▶ _Task statement_: From the records below, transcribe only the lines running from the one with "Current Instruction I-5206" through the one with "side = blend(att[0]". Keep both of those end lines.

▶ _Supplied material_:
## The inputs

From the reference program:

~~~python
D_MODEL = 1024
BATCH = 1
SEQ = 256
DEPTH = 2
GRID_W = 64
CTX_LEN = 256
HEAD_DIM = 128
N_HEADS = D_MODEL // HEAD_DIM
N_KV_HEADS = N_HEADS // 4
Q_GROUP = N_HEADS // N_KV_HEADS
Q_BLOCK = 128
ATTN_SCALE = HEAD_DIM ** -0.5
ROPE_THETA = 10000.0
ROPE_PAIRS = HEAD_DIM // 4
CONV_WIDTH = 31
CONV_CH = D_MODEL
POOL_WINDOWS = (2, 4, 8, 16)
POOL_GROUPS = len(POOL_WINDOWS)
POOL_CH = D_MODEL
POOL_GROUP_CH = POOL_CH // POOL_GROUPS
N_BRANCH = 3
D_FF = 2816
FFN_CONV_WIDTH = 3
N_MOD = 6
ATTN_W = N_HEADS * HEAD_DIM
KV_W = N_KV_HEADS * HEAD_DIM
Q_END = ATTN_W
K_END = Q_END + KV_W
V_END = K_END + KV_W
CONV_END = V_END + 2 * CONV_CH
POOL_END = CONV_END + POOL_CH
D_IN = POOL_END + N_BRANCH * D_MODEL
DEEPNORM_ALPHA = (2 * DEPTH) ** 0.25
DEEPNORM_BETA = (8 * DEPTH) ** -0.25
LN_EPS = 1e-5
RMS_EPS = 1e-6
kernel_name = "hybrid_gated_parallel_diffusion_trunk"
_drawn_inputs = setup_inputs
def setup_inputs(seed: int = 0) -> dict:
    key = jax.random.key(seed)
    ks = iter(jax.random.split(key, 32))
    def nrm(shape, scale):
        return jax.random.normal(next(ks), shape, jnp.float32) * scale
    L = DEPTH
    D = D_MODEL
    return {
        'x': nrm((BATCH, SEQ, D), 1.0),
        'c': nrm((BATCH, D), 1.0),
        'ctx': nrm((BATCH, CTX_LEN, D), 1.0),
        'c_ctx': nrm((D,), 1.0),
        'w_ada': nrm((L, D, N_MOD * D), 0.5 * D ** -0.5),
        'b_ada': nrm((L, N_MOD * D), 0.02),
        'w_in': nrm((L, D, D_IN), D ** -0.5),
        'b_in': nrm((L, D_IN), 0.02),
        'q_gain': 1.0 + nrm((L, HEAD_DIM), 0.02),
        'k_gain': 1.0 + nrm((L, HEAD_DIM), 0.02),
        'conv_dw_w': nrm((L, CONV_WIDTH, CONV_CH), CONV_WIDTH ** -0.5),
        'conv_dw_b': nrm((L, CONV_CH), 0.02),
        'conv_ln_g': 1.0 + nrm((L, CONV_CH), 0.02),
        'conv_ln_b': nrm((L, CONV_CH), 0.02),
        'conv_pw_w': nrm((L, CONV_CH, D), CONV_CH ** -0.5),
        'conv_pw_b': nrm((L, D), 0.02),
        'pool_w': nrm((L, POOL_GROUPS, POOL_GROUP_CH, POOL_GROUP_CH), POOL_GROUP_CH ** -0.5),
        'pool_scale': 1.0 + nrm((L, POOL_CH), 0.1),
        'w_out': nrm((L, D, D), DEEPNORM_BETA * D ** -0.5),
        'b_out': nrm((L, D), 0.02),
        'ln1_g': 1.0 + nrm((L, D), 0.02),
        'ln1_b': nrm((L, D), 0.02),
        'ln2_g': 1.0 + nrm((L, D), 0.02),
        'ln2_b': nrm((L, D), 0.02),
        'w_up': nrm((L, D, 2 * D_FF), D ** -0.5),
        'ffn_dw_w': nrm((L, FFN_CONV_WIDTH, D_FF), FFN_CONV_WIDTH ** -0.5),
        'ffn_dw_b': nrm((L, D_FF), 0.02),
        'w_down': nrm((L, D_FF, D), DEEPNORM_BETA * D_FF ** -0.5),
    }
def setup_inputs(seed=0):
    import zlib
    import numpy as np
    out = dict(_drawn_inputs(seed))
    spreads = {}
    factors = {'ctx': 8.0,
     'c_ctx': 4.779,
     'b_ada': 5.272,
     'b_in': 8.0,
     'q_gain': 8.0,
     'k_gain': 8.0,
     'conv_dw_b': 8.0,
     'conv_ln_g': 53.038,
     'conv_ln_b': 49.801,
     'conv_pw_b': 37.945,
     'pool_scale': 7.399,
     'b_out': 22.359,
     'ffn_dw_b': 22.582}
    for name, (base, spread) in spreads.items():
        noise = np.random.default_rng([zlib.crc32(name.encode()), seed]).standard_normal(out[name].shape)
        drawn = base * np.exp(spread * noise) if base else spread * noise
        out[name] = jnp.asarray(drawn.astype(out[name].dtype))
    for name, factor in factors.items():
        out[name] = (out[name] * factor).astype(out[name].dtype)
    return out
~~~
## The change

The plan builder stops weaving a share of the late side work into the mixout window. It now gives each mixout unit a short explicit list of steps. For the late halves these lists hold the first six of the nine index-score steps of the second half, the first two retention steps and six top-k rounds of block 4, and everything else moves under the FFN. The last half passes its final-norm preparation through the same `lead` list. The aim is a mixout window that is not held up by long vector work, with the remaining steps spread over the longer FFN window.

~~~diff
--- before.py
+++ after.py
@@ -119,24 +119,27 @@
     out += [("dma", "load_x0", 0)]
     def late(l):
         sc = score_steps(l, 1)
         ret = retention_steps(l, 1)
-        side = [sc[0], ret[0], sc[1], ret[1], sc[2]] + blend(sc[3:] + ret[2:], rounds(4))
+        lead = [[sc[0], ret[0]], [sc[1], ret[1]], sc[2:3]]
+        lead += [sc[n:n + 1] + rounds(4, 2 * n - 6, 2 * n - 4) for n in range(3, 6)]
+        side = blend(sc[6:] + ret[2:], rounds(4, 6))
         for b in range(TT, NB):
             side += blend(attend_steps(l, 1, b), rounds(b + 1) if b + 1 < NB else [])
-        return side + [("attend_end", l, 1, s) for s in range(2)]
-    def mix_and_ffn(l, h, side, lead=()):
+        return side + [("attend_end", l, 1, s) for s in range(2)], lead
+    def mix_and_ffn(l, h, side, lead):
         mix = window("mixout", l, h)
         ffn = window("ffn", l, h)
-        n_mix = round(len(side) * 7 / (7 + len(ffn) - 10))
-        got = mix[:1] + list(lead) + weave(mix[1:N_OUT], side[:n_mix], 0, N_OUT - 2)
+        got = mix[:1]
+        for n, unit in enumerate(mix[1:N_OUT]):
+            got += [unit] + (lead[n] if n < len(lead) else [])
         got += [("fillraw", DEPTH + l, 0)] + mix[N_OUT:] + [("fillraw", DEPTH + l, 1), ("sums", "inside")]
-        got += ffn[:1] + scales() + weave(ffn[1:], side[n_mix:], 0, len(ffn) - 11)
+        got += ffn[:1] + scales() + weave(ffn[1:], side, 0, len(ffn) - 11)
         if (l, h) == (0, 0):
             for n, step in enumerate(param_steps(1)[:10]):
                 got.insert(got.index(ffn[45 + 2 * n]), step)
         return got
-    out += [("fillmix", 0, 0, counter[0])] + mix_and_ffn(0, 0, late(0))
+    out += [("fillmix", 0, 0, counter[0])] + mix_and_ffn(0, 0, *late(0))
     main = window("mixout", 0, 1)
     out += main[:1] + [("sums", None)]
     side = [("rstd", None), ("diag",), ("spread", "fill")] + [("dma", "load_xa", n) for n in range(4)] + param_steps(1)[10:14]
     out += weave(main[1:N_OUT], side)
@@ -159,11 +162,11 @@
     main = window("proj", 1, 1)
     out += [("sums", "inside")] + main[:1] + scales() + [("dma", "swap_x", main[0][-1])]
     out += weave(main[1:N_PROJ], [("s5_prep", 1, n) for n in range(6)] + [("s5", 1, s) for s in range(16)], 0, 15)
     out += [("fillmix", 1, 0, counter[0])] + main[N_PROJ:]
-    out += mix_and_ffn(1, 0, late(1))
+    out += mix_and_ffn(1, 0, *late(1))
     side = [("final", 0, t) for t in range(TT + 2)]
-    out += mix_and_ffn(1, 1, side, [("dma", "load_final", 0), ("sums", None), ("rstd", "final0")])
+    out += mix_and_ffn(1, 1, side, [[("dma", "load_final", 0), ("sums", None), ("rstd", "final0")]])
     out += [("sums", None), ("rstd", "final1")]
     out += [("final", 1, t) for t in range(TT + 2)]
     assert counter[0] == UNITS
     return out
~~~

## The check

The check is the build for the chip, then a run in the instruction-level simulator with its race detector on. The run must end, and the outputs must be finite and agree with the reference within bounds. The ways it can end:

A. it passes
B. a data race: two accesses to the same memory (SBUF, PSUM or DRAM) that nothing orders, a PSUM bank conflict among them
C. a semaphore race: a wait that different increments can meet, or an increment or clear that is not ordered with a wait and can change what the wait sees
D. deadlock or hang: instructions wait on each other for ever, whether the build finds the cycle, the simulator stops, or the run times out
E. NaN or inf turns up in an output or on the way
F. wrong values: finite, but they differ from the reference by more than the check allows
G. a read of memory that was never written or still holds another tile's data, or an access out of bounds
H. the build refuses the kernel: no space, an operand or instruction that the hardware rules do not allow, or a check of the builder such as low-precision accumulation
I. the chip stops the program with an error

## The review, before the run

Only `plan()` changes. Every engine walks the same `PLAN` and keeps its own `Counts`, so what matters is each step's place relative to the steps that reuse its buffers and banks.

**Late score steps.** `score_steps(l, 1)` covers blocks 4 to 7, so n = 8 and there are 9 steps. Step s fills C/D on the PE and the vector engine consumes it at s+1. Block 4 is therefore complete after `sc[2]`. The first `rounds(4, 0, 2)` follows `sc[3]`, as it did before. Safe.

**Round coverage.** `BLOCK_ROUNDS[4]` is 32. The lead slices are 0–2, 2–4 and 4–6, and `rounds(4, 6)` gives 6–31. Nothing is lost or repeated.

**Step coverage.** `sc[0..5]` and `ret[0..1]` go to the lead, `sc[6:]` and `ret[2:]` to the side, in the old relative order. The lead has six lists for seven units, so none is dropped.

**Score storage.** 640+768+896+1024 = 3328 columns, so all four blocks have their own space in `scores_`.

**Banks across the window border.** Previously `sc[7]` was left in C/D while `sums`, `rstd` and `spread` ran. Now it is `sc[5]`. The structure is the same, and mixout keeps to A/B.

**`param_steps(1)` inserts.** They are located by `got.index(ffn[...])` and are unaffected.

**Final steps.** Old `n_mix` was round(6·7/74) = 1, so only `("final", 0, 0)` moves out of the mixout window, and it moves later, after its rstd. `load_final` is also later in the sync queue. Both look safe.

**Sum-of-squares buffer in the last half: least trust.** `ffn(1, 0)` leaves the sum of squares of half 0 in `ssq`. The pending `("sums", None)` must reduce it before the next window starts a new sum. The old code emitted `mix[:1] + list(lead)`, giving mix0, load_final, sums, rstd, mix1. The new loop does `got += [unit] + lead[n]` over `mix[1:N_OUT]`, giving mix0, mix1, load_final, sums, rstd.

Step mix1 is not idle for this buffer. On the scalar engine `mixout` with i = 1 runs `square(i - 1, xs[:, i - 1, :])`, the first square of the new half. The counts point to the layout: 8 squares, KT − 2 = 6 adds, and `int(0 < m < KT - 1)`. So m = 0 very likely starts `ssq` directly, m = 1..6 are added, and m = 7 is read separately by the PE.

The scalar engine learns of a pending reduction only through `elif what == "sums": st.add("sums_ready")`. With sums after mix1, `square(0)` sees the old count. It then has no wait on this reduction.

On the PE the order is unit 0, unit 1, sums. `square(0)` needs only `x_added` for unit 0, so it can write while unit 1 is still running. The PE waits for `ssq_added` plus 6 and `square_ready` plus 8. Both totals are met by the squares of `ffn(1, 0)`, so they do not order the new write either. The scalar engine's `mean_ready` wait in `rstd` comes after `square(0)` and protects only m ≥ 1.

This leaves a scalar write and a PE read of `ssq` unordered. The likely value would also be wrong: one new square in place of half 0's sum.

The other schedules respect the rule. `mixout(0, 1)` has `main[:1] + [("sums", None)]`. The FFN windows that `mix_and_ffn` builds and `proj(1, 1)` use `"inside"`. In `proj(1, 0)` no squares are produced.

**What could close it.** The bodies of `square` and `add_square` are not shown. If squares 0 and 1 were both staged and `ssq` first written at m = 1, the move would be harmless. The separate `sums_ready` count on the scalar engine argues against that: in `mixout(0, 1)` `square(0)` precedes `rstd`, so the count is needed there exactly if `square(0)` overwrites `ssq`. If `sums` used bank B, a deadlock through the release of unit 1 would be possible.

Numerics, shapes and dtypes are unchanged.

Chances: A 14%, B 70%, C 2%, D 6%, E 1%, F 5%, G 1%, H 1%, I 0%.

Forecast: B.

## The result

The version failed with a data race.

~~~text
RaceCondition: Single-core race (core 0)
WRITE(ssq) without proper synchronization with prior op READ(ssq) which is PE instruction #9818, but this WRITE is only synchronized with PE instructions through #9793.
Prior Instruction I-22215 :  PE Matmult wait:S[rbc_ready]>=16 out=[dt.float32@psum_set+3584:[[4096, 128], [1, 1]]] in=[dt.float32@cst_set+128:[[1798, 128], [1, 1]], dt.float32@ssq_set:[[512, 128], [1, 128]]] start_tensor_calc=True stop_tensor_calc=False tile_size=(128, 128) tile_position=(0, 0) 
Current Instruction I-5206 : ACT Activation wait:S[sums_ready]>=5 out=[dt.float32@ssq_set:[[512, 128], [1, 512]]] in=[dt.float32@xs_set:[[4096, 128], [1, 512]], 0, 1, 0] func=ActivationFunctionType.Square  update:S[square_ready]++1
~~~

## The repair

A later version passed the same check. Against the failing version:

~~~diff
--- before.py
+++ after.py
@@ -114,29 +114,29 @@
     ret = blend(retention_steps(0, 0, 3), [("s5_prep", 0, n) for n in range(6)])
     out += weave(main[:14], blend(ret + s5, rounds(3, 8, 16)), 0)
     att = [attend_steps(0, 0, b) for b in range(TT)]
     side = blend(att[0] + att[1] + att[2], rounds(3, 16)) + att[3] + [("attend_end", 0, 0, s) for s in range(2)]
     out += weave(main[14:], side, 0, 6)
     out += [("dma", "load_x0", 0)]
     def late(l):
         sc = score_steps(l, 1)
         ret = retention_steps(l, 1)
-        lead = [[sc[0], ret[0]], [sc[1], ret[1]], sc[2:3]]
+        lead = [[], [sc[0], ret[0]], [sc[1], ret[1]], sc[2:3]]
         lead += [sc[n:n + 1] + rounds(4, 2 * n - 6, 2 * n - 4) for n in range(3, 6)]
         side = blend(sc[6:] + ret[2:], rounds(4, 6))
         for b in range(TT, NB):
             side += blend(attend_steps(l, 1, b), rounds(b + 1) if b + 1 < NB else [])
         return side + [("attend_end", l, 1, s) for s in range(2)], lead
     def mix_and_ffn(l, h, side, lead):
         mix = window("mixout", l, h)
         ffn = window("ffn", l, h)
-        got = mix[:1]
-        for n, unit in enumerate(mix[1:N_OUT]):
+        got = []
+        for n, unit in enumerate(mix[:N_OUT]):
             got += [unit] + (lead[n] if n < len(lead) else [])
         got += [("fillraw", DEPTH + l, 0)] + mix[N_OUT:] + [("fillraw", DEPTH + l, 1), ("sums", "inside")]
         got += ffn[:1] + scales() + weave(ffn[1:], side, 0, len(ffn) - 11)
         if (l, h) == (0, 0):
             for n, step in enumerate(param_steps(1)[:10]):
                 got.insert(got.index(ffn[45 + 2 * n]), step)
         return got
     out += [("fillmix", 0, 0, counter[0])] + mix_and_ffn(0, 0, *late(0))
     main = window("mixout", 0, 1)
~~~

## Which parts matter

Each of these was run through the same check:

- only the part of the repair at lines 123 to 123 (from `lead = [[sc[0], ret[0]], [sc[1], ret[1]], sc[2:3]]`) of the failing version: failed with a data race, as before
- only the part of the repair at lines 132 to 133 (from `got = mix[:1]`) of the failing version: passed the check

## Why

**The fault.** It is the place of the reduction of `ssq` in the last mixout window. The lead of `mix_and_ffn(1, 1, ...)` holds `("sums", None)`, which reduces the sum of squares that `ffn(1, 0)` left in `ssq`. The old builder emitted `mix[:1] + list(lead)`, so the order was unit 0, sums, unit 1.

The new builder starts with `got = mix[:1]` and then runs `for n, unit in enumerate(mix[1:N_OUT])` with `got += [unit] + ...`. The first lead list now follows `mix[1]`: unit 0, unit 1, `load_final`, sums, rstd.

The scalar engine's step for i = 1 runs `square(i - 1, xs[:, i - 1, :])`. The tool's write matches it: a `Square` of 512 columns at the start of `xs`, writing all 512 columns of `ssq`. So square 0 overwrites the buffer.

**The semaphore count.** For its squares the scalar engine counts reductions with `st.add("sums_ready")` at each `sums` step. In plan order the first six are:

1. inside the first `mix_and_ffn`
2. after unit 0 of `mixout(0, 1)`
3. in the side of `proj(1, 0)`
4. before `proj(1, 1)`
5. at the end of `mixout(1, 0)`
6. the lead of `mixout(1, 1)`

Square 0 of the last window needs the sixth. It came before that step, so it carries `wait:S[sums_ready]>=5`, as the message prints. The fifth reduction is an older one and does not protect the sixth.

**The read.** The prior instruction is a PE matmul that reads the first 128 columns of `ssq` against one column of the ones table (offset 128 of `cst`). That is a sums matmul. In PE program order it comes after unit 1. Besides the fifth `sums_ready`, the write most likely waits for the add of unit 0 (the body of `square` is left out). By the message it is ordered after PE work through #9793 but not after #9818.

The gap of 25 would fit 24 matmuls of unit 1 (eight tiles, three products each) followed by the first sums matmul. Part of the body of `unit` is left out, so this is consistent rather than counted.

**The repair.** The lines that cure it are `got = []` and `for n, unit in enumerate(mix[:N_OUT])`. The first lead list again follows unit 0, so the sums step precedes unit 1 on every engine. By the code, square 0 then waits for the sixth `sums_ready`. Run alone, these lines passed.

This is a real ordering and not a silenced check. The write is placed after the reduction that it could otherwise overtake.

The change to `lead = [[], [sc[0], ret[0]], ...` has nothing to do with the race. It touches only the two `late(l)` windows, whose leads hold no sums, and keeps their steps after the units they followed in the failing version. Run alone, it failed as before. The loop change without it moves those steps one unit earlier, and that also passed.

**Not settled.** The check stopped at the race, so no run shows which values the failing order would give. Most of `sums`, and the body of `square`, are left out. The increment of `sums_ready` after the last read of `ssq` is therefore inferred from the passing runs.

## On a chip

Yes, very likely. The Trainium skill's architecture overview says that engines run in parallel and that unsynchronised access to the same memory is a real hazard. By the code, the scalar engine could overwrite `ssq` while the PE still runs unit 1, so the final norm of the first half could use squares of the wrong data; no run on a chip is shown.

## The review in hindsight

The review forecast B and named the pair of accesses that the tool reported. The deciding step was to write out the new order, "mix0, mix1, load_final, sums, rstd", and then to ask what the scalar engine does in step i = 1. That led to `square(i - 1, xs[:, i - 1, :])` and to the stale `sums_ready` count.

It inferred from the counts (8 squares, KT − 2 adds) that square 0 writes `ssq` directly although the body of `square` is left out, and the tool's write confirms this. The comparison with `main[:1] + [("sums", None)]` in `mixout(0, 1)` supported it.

▶ _Answer space_:
Current Instruction I-5206 : ACT Activation wait:S[sums_ready]>=5 out=[dt.float32@ssq_set:[[512, 128], [1, 512]]] in=[dt.float32@xs_set:[[4096, 128], [1, 512]], 0, 1, 0] func=ActivationFunctionType.Square  update:S[square_ready]++1
~~~

## The repair

A later version passed the same check. Against the failing version:

~~~diff
--- before.py
+++ after.py
@@ -114,29 +114,29 @@
     ret = blend(retention_steps(0, 0, 3), [("s5_prep", 0, n) for n in range(6)])
     out += weave(main[:14], blend(ret + s5, rounds(3, 8, 16)), 0)
     att = [attend_steps(0, 0, b) for b in range(TT)]
     side = blend(att[0] + att[1] + att[2], rounds(3, 16)) + att[3] + [("attend_end", 0, 0, s) for s in range(2)]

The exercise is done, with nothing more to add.